[[ Data to examine open ]]

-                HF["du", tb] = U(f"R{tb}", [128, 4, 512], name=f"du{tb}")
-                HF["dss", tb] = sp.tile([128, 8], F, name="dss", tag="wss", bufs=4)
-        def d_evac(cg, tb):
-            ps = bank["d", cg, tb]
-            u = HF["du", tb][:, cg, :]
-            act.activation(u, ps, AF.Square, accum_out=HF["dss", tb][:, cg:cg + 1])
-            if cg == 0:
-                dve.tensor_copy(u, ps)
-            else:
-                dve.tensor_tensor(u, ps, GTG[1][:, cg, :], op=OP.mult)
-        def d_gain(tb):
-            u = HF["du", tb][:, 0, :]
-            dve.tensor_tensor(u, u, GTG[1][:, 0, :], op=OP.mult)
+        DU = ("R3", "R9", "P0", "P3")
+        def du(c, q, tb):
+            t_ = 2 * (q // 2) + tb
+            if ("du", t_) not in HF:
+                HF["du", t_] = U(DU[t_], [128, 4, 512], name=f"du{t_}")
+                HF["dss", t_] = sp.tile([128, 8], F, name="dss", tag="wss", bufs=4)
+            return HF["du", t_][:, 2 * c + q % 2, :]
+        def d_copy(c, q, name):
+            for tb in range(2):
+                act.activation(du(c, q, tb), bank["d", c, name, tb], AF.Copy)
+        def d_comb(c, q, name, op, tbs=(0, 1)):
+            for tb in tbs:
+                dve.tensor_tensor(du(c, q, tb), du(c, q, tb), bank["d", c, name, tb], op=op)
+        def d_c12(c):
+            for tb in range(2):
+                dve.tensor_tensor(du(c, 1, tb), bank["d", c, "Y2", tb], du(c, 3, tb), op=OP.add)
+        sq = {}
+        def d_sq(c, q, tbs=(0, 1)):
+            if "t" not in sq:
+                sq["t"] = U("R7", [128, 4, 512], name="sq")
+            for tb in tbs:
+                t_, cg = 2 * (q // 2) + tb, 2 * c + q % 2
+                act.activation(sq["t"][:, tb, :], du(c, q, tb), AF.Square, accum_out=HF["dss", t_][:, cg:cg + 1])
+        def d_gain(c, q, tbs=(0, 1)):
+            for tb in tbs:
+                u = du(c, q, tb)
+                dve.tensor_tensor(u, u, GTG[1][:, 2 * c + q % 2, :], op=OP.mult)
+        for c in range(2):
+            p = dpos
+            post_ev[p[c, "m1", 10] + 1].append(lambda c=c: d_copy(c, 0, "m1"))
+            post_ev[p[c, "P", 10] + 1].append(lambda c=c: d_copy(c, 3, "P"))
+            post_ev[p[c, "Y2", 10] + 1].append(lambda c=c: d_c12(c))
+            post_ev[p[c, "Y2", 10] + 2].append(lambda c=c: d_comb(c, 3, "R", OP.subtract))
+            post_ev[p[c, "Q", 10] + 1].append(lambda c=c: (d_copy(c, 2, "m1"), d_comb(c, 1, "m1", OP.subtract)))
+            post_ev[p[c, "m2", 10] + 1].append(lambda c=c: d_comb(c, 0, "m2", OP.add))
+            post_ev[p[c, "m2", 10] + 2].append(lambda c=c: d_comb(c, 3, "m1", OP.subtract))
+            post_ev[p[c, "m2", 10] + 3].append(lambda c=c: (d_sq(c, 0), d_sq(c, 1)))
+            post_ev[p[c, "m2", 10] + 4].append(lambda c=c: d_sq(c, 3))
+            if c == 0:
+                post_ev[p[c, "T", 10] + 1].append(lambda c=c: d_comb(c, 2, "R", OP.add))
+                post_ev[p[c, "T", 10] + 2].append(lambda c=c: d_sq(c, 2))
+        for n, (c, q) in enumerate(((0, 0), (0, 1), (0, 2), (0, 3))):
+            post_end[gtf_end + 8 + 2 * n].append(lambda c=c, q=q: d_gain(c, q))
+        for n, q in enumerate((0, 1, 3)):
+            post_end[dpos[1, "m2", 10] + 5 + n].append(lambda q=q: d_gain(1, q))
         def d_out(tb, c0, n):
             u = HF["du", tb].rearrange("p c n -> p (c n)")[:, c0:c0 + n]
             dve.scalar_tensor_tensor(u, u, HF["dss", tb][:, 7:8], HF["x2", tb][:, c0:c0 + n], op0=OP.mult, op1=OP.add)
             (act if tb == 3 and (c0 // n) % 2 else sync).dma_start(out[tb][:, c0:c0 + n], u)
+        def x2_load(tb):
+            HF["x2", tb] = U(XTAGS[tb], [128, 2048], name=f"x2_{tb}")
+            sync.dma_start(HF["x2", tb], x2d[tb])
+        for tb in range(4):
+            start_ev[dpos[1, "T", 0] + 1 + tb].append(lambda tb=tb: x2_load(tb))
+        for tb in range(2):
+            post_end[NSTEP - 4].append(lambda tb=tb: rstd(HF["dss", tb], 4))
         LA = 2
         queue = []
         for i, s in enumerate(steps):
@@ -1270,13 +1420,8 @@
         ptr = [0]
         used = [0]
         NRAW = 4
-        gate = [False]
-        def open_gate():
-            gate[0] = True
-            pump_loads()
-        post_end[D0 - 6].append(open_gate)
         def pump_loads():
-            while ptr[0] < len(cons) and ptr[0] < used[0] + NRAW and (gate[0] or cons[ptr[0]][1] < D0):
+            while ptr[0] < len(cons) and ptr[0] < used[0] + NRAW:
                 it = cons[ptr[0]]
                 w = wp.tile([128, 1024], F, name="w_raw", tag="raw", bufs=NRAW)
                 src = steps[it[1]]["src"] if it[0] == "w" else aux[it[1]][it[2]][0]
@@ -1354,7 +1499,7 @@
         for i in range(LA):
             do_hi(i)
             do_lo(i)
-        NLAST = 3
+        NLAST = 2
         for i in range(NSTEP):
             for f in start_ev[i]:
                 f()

[[ Data to examine closed ]]
[[ Data to examine open ]]

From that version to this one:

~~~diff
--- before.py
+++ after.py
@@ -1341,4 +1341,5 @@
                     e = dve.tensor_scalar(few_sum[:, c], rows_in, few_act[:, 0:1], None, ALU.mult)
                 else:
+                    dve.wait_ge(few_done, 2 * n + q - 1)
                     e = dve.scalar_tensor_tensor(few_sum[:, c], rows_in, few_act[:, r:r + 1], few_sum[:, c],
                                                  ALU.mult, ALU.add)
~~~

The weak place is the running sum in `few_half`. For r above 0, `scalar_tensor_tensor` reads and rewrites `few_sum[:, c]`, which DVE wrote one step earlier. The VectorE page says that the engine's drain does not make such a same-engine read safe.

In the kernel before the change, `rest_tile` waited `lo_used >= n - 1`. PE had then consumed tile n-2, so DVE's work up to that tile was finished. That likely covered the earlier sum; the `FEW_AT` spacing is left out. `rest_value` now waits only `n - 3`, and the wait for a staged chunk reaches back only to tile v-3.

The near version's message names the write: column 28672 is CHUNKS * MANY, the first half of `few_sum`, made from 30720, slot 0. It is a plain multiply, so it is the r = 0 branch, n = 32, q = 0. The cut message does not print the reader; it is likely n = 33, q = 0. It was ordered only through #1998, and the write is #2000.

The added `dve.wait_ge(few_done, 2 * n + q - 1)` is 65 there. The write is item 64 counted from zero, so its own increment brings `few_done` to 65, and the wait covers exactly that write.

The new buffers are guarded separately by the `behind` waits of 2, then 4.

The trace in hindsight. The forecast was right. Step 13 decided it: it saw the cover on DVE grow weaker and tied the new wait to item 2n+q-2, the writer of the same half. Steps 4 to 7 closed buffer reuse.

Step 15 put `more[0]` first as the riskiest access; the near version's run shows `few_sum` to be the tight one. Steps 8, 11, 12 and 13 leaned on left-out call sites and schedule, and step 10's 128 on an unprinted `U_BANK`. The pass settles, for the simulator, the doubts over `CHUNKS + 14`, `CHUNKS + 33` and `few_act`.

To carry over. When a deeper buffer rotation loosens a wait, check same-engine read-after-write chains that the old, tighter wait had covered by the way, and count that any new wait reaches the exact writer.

[[ Data to examine closed ]]

What you will do:
I need every line from the material that contains the word "NRAW".

Solution below:
         NRAW = 4
-            while ptr[0] < len(cons) and ptr[0] < used[0] + NRAW and (gate[0] or cons[ptr[0]][1] < D0):
+            while ptr[0] < len(cons) and ptr[0] < used[0] + NRAW:
                 w = wp.tile([128, 1024], F, name="w_raw", tag="raw", bufs=NRAW)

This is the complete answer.